* EXERCISE REQUIREMENTS:
The lines below that include "lamv" are to be found and copied.

* Stored entries:

--- START ---

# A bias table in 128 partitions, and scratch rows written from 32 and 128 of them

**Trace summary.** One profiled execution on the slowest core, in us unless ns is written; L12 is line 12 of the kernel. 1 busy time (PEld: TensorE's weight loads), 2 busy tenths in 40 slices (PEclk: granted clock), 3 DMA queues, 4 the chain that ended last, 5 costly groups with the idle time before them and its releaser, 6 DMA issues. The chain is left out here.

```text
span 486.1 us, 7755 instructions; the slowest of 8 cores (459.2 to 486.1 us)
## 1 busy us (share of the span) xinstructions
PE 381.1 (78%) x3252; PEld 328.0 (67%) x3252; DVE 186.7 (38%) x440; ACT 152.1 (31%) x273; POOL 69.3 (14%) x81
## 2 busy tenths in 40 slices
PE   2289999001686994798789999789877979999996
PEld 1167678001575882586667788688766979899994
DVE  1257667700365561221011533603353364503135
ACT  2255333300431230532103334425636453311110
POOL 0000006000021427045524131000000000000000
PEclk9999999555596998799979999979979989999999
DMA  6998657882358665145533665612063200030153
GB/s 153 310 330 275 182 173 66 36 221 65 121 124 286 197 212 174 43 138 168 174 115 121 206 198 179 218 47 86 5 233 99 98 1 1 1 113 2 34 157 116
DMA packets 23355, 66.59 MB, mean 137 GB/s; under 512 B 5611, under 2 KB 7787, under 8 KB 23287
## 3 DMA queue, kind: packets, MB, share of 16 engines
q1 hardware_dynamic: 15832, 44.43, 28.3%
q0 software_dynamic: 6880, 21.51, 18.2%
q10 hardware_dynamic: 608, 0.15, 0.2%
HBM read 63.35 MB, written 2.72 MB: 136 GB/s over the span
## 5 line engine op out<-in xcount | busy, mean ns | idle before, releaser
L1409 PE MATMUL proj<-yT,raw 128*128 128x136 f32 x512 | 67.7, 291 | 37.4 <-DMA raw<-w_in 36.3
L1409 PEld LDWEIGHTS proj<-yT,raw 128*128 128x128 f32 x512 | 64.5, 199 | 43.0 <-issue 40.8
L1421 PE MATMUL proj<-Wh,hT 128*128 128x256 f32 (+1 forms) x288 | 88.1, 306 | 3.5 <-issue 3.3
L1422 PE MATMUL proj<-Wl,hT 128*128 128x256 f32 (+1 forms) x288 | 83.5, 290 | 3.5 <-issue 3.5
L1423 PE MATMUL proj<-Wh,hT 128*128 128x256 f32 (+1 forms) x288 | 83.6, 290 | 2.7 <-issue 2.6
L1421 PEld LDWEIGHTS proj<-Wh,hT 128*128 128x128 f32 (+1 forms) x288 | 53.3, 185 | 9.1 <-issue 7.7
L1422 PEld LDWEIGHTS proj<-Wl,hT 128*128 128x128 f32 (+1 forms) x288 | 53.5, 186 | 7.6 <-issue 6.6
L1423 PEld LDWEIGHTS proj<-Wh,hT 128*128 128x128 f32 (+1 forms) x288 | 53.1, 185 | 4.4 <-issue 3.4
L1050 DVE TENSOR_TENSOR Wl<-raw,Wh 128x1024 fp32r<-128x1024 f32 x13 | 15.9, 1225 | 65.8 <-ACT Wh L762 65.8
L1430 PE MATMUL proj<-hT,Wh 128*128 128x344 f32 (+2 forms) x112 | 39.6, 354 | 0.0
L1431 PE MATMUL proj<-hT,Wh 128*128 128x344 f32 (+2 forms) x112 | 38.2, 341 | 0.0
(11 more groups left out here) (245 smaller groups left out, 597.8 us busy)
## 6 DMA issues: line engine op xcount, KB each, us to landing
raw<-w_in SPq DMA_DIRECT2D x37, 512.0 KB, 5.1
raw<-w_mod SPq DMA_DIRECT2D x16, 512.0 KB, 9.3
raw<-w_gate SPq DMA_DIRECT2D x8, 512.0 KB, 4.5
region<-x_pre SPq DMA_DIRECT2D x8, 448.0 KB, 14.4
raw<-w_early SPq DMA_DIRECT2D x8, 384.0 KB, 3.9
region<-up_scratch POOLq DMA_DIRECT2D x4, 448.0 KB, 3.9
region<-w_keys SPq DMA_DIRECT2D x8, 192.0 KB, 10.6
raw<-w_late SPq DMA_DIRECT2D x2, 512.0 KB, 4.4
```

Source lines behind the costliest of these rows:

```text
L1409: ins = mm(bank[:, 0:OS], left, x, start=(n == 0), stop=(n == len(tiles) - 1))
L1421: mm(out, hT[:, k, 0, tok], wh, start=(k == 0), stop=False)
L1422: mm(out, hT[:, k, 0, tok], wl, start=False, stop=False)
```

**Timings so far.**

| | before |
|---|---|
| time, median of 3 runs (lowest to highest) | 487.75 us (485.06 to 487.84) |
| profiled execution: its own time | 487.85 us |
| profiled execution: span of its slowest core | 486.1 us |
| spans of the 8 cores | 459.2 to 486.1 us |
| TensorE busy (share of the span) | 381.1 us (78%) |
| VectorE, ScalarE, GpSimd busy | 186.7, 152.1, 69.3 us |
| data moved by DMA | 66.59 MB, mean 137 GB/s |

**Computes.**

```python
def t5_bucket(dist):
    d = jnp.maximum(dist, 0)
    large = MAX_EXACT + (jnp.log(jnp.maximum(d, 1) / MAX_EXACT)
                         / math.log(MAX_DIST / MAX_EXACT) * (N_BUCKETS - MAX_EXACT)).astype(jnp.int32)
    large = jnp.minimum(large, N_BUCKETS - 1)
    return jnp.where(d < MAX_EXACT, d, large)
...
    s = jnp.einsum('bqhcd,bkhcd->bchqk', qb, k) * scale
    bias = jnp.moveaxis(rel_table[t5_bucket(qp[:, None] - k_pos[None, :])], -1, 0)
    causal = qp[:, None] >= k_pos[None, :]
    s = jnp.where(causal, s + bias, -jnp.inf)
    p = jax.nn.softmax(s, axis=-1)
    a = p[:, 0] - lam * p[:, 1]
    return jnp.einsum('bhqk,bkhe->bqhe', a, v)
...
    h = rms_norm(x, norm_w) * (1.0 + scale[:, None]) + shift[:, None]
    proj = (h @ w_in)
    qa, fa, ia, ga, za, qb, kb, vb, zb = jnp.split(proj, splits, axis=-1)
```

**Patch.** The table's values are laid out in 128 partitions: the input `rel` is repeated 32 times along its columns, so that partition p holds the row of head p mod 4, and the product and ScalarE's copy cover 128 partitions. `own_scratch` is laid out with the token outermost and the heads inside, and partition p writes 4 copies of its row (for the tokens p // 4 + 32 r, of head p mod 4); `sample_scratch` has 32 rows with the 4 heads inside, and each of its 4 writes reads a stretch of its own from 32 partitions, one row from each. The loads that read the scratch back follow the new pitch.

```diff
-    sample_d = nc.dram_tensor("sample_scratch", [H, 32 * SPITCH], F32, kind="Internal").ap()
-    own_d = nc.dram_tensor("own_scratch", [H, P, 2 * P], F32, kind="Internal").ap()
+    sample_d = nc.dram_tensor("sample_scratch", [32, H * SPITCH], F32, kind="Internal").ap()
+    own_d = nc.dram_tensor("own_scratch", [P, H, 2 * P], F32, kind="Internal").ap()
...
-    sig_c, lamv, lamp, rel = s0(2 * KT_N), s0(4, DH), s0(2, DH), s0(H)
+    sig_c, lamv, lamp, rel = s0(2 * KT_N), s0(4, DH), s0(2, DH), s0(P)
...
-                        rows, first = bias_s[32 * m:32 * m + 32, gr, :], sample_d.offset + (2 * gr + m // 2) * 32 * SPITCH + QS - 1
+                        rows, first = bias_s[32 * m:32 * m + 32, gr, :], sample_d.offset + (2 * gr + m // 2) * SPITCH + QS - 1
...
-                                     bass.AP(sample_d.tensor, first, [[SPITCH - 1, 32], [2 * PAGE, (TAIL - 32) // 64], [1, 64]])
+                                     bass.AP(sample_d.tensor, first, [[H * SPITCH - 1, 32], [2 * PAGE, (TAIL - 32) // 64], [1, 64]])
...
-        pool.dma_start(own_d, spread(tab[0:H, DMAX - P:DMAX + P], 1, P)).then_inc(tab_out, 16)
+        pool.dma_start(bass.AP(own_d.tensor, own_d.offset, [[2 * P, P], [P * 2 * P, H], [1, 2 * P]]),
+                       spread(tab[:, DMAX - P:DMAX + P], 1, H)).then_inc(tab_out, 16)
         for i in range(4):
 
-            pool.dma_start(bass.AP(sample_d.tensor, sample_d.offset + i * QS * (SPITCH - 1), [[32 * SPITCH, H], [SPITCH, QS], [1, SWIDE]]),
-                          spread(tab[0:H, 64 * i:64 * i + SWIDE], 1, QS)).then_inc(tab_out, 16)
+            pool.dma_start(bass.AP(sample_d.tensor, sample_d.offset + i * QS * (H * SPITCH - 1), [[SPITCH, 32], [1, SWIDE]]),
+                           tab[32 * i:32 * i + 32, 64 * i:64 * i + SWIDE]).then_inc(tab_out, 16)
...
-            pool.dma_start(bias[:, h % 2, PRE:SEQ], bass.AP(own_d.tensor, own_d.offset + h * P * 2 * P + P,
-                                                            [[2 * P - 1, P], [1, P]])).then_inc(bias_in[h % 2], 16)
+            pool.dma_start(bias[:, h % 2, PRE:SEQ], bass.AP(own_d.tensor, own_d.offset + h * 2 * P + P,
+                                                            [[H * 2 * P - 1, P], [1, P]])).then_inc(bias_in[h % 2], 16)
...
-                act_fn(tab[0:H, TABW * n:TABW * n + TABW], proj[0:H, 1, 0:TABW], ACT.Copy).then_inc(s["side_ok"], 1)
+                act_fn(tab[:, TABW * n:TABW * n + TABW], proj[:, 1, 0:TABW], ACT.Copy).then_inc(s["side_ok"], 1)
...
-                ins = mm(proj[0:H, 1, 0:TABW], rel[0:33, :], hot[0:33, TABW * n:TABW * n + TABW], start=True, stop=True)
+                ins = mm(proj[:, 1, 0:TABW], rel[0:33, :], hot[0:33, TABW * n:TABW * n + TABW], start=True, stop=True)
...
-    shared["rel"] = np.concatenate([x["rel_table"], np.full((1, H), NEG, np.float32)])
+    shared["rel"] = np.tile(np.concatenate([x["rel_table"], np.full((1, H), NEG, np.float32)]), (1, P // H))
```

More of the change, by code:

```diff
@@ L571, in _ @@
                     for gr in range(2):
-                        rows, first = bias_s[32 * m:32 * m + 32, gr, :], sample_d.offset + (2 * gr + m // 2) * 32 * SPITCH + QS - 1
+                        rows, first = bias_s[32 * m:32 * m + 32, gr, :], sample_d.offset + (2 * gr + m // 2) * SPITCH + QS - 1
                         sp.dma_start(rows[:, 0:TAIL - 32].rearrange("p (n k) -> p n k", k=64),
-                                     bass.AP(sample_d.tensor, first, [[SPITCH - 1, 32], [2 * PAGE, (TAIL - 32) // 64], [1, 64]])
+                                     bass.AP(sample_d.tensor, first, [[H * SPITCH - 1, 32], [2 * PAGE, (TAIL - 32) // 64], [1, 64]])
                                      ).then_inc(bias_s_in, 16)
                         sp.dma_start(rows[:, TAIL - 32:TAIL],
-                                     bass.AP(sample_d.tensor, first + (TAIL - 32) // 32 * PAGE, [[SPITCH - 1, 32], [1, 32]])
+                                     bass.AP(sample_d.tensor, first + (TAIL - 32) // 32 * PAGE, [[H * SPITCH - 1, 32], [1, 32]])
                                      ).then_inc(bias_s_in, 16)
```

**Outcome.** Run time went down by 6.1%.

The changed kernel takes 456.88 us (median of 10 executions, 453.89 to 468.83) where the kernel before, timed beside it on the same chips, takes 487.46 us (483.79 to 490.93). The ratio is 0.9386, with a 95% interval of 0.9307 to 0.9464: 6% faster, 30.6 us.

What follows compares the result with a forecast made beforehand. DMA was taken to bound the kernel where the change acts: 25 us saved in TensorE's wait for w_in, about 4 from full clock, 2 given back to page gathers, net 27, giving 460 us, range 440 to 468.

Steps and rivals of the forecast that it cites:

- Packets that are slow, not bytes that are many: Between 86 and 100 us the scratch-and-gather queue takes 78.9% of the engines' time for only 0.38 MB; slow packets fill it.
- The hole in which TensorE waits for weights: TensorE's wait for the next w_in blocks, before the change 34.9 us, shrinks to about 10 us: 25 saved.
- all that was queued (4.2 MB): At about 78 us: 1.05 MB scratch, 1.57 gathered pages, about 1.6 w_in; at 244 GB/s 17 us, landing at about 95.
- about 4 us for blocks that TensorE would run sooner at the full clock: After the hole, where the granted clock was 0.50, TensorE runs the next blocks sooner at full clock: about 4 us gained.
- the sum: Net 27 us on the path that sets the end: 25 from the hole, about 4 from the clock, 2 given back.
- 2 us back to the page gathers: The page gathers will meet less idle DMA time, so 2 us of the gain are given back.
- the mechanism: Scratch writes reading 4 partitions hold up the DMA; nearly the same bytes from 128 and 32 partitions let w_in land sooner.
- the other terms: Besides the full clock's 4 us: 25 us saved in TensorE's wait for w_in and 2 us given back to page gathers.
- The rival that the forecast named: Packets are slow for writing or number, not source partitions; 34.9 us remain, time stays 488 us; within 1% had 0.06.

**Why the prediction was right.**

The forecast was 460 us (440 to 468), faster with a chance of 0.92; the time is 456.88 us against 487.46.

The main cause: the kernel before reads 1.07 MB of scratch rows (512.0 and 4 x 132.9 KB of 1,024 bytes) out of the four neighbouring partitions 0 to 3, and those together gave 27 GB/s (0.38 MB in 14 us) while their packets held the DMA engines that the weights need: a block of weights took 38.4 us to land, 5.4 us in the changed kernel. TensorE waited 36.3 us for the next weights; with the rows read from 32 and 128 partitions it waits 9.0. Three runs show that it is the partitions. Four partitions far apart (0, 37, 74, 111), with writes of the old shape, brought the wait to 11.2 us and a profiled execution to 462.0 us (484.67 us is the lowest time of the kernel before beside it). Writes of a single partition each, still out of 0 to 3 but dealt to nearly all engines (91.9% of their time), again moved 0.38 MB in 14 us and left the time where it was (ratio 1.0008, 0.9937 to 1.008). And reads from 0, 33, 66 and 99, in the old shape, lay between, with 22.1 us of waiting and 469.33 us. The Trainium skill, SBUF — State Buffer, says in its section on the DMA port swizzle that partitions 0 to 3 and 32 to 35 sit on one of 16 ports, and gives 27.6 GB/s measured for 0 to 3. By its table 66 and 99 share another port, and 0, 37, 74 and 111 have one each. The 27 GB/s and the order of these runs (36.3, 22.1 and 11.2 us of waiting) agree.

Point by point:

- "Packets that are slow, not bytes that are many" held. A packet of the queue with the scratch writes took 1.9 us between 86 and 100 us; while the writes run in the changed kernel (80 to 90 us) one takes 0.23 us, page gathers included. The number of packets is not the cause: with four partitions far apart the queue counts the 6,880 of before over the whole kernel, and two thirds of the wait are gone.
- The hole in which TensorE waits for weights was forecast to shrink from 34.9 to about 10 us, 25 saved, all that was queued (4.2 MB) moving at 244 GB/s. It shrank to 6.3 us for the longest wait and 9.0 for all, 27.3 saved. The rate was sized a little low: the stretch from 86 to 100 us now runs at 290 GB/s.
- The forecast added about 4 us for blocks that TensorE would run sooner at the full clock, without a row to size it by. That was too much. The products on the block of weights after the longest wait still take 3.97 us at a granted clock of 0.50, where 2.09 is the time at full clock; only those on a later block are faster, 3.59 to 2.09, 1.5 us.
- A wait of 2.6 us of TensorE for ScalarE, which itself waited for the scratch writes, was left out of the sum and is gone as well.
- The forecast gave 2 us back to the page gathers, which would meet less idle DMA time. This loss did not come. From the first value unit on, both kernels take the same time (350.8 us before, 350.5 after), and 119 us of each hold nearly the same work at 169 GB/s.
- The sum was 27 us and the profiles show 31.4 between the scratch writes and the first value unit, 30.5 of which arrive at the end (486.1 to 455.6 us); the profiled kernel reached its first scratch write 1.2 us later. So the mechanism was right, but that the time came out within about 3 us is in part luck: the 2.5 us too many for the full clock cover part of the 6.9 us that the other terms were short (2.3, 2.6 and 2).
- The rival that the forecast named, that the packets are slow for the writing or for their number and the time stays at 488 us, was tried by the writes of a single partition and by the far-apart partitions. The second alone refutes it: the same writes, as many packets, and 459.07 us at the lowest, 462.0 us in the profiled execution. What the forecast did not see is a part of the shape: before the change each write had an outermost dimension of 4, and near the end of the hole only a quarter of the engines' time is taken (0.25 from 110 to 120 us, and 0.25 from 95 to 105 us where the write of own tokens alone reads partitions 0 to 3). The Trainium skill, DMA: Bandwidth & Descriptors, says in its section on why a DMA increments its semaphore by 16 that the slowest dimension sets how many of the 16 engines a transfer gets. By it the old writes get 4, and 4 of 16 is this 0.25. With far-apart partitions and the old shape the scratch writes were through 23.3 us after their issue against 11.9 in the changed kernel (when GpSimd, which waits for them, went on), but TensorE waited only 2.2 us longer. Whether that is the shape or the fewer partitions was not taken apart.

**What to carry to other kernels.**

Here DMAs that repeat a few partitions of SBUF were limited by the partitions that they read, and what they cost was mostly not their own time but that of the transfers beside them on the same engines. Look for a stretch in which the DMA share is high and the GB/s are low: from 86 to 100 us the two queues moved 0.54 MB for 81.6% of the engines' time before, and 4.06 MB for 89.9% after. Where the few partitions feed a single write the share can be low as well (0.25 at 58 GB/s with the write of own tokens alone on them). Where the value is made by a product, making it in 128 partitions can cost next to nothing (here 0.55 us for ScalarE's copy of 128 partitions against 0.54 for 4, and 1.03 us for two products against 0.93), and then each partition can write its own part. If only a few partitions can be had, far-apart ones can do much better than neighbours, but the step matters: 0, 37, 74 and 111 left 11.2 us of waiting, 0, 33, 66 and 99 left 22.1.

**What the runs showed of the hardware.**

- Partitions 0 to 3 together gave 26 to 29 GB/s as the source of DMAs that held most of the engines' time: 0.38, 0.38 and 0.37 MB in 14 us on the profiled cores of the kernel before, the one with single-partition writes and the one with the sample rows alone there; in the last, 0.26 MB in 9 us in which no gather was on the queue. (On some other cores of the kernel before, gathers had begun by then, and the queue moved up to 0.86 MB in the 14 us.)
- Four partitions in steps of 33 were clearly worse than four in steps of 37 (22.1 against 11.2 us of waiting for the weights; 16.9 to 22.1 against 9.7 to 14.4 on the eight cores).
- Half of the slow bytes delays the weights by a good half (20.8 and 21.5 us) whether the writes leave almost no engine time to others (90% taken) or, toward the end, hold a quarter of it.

--- END ---

* SOLUTION FOR THIS PROBLEM:
-    sig_c, lamv, lamp, rel = s0(2 * KT_N), s0(4, DH), s0(2, DH), s0(H)
+    sig_c, lamv, lamp, rel = s0(2 * KT_N), s0(4, DH), s0(2, DH), s0(P)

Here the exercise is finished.